Work instruction: From the records below, extract only the lines running from the line with "starts its dense" to the line with "new panel index", both lines included, reproducing them exactly.

(Excerpted data Opens)

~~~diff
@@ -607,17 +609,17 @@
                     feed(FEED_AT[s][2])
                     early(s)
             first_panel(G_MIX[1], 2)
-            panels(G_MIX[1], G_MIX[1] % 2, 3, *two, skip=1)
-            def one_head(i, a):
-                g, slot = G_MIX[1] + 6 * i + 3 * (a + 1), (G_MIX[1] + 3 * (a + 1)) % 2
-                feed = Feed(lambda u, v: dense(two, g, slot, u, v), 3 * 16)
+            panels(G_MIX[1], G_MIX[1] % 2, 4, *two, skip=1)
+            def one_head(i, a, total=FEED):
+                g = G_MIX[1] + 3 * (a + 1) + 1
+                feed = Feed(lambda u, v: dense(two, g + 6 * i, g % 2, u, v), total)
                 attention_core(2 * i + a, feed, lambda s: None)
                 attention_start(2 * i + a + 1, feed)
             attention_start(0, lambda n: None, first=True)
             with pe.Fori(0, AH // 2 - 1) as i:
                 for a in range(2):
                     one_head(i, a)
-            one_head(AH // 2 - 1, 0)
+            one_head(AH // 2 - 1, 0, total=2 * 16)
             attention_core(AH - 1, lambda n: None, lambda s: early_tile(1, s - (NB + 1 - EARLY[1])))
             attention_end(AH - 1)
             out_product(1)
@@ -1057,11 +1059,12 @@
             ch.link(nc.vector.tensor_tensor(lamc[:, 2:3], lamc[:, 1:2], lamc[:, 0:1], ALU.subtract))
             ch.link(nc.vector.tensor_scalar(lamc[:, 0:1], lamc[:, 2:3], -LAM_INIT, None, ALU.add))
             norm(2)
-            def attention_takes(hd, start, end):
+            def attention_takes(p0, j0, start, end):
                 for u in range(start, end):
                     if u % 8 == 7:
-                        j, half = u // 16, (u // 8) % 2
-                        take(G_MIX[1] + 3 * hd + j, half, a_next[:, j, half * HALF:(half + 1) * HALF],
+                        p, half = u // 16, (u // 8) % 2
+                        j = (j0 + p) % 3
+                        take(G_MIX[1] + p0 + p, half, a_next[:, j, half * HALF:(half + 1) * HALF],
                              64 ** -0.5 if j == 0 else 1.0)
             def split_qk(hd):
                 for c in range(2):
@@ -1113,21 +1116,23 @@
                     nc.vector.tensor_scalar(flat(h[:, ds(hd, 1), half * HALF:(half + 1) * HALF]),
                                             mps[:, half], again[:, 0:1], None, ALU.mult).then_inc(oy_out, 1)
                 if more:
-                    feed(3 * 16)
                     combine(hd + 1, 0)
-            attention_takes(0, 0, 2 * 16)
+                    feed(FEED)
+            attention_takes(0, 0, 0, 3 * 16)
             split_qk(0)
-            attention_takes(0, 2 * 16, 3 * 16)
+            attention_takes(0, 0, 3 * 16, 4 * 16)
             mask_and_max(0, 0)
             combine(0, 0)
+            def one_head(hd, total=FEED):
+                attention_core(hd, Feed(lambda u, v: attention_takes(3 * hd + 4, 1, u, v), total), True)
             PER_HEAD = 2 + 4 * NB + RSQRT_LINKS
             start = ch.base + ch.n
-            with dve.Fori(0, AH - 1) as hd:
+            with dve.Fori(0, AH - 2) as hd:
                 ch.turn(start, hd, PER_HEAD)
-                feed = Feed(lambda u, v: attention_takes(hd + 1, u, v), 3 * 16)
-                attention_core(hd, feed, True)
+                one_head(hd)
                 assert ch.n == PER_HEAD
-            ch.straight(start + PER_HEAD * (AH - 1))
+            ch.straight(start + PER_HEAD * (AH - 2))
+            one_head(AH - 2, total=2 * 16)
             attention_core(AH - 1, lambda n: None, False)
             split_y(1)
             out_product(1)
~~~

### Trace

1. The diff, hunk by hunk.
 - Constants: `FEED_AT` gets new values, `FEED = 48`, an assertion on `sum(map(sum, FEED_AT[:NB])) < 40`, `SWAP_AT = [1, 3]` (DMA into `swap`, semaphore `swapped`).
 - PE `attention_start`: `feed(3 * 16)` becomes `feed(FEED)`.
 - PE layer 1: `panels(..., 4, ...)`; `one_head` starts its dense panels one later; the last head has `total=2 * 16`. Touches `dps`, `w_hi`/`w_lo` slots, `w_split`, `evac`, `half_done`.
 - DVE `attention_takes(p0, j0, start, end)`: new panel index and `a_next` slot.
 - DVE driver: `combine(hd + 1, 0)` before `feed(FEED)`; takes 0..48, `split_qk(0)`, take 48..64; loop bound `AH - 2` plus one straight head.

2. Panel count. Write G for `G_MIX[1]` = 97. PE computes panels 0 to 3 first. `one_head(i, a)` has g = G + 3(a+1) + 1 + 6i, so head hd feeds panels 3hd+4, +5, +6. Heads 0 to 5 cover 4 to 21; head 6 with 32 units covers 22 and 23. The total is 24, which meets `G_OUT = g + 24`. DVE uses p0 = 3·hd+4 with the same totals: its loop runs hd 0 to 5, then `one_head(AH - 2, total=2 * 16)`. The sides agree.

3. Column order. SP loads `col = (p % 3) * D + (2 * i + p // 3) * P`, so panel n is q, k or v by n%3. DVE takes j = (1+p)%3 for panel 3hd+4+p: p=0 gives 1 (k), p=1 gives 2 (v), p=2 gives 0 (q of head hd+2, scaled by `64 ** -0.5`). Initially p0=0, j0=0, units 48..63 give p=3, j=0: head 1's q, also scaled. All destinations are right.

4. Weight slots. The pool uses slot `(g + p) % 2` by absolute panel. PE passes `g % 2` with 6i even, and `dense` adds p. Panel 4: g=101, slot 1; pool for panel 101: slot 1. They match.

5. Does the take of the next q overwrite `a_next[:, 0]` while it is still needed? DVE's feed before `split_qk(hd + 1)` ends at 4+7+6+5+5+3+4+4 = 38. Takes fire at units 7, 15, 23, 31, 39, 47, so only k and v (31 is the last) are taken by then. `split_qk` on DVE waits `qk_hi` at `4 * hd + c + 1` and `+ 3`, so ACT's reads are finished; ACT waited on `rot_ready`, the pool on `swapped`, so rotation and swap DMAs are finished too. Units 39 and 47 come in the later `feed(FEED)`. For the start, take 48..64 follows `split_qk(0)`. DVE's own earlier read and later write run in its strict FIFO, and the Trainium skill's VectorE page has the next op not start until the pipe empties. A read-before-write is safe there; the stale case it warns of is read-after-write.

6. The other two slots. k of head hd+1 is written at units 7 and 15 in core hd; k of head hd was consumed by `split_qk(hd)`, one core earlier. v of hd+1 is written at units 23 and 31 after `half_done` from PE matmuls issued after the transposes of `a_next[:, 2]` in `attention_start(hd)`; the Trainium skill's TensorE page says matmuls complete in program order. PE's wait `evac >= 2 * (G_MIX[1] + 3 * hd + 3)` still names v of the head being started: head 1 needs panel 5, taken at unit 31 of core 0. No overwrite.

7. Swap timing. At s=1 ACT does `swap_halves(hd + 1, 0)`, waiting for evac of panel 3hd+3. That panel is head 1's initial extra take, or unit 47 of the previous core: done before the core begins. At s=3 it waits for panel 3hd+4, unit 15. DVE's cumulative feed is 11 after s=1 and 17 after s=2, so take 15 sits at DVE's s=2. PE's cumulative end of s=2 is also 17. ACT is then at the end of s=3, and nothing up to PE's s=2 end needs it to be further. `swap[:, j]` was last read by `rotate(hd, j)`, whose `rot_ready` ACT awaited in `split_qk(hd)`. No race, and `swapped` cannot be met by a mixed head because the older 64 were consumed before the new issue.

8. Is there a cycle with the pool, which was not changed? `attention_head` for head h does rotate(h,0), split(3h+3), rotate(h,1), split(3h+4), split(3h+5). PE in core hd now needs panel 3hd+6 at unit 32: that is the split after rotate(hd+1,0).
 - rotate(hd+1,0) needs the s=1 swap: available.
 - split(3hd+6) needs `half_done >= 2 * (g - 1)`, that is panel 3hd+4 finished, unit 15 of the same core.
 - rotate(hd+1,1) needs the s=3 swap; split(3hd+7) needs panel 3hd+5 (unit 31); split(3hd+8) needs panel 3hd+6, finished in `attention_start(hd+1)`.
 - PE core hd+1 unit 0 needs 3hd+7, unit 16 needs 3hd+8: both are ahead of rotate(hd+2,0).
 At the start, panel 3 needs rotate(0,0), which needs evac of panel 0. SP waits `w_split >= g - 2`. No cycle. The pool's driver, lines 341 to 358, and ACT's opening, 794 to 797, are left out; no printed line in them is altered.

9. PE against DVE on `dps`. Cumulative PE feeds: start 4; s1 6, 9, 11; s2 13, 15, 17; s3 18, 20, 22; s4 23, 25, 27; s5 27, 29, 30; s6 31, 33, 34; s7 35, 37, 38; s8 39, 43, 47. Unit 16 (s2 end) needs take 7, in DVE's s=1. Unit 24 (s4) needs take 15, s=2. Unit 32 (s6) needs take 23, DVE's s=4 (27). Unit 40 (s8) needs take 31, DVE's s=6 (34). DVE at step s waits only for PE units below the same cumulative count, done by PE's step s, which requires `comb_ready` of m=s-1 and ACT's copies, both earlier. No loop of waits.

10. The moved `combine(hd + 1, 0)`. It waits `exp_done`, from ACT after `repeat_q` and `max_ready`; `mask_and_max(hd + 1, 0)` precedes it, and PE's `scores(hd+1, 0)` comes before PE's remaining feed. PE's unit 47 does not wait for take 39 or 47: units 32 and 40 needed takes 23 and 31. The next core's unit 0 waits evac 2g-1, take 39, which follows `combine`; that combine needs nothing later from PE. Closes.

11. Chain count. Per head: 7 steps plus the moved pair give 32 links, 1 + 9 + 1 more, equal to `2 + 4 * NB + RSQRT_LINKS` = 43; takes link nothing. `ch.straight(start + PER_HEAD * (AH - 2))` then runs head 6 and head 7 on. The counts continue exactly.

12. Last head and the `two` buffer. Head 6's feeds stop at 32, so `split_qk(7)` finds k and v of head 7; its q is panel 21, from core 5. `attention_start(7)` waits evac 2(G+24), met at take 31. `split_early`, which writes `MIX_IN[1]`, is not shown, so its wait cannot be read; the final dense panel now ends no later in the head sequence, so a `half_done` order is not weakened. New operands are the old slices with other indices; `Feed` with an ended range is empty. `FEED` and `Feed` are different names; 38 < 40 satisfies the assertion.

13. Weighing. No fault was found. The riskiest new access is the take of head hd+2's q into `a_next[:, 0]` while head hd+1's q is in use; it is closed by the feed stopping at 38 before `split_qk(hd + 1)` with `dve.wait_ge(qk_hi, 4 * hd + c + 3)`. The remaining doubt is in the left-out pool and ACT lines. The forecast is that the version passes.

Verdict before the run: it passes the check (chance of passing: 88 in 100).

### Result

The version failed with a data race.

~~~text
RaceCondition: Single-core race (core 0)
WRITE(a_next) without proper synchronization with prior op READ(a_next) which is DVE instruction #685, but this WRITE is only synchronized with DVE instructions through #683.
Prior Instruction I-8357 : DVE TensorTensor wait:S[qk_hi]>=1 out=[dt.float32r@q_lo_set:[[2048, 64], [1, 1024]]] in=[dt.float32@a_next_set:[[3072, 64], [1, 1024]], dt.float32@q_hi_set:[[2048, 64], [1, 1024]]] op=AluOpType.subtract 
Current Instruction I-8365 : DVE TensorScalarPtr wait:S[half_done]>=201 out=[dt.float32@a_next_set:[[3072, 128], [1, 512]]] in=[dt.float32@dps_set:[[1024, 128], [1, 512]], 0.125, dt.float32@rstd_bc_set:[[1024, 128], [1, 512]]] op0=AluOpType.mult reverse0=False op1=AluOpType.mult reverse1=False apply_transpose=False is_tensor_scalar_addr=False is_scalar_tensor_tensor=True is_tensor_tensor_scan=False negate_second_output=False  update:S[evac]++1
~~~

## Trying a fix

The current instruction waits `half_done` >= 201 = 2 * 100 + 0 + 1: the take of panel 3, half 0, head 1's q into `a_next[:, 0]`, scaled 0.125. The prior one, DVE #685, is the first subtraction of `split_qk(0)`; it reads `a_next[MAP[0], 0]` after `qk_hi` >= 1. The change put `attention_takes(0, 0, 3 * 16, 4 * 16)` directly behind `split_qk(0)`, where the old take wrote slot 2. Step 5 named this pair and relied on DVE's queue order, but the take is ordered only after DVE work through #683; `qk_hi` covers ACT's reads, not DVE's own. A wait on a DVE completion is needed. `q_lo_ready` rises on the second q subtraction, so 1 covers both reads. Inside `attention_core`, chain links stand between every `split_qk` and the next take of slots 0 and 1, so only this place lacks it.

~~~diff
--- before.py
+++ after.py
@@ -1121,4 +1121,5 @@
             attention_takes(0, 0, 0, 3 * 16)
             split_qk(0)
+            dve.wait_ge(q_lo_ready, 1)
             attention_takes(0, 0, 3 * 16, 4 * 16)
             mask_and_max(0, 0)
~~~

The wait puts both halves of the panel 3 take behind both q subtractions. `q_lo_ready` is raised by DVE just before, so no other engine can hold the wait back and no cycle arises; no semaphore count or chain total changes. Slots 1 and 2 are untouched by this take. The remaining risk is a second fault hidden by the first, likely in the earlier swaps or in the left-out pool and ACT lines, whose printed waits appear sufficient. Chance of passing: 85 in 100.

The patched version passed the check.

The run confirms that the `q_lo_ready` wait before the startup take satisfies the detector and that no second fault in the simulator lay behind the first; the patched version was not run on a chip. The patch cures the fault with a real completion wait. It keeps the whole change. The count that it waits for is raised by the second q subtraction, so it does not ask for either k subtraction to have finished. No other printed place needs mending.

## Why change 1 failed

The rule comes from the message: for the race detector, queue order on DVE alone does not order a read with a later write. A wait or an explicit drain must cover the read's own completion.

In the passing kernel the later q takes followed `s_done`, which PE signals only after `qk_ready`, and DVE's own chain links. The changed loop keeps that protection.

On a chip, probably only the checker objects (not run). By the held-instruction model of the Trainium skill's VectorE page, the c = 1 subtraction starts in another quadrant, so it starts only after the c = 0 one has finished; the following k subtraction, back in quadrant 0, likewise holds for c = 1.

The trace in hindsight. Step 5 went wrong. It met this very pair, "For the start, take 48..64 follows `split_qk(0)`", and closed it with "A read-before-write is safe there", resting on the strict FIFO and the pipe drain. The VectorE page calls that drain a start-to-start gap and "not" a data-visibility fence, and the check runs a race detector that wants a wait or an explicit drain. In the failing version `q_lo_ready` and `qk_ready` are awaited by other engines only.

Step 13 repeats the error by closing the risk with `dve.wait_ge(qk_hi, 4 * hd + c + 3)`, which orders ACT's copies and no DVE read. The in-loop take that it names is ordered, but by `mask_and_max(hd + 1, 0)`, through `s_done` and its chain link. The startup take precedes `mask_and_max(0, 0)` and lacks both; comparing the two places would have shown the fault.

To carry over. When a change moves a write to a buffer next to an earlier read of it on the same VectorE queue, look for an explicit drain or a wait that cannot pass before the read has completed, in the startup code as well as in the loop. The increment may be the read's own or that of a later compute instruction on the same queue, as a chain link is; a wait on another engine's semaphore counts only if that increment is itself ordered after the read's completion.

(Excerpted data Closes)
(Excerpted data Opens)

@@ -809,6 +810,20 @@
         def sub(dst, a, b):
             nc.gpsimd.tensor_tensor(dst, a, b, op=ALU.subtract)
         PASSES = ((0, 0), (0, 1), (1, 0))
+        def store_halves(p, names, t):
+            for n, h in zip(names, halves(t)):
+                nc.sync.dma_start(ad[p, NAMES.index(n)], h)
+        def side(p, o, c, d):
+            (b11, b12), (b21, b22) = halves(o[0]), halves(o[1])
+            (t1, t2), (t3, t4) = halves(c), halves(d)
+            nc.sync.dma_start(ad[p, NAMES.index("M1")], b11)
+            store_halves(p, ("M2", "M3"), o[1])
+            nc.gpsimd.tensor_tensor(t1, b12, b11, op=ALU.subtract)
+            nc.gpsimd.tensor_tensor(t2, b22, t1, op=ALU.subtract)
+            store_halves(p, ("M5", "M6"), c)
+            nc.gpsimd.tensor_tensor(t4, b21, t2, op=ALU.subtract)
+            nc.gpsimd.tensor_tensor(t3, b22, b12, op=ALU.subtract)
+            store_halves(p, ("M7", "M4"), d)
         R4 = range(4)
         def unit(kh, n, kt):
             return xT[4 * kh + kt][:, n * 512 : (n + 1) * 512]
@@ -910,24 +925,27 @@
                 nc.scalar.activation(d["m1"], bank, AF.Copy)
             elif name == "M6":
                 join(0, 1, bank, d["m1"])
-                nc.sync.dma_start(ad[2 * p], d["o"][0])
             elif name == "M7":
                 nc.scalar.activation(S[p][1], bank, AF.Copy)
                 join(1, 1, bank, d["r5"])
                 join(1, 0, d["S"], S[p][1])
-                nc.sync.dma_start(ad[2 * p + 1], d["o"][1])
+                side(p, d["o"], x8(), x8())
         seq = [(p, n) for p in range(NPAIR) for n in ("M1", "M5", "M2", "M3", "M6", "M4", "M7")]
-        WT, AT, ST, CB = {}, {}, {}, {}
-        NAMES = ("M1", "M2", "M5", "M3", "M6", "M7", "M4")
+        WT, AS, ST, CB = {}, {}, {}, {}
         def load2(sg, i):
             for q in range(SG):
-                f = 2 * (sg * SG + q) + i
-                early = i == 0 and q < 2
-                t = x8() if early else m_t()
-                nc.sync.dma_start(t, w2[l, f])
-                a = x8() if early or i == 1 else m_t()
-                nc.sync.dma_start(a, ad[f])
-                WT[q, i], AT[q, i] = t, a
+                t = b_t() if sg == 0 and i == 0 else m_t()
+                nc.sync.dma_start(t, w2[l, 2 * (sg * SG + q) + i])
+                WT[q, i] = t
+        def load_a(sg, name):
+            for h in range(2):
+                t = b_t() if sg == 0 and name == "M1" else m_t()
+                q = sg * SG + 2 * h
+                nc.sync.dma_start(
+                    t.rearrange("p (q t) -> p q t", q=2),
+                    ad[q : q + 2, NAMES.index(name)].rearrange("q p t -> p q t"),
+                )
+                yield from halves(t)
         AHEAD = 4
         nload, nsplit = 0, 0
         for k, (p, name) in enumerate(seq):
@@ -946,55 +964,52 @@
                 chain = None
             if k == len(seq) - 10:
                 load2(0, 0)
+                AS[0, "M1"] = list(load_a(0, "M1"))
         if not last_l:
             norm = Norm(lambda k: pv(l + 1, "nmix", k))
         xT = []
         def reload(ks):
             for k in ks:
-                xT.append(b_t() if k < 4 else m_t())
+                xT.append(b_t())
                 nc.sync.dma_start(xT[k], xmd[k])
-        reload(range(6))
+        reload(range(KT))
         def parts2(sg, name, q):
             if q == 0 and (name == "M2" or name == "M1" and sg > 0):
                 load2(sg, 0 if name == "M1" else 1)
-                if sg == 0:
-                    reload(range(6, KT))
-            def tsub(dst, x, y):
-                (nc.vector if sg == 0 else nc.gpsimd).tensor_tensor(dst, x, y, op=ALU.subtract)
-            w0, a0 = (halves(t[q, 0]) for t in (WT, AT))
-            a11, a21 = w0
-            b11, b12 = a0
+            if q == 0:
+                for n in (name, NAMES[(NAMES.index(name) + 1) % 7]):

(Excerpted data Closes)
(Excerpted data Opens)

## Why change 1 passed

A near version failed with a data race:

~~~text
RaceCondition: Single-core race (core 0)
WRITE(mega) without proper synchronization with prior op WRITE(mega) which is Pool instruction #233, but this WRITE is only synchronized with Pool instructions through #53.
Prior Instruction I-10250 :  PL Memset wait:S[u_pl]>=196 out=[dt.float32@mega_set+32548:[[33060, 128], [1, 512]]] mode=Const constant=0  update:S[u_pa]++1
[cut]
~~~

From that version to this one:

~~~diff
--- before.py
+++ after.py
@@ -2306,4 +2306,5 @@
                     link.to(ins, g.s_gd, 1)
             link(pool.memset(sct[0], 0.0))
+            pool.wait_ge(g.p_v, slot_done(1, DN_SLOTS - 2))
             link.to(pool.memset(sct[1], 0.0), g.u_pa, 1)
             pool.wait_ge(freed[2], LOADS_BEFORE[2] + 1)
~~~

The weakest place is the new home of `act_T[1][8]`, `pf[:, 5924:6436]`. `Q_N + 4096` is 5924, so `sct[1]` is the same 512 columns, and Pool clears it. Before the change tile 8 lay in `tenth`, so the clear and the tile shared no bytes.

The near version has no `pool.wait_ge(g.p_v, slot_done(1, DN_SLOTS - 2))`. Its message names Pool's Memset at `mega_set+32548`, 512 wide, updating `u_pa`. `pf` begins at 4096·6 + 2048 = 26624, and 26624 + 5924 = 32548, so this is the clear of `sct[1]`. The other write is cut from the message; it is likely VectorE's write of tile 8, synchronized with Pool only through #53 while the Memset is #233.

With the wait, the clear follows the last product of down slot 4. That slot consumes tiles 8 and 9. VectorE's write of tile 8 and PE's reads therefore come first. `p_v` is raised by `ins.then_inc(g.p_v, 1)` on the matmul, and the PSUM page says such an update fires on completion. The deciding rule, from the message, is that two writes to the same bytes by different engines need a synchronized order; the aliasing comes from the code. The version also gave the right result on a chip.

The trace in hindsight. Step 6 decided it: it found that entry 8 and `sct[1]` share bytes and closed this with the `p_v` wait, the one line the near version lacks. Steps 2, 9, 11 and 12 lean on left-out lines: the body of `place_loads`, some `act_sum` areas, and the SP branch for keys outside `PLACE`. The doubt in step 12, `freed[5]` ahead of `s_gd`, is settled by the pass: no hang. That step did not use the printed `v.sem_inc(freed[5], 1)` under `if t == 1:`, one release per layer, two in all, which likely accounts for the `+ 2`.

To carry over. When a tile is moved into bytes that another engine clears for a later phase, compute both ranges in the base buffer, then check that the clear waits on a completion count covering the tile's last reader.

(Excerpted data Closes)

Answer to this task:
 - PE layer 1: `panels(..., 4, ...)`; `one_head` starts its dense panels one later; the last head has `total=2 * 16`. Touches `dps`, `w_hi`/`w_lo` slots, `w_split`, `evac`, `half_done`.
 - DVE `attention_takes(p0, j0, start, end)`: new panel index and `a_next` slot.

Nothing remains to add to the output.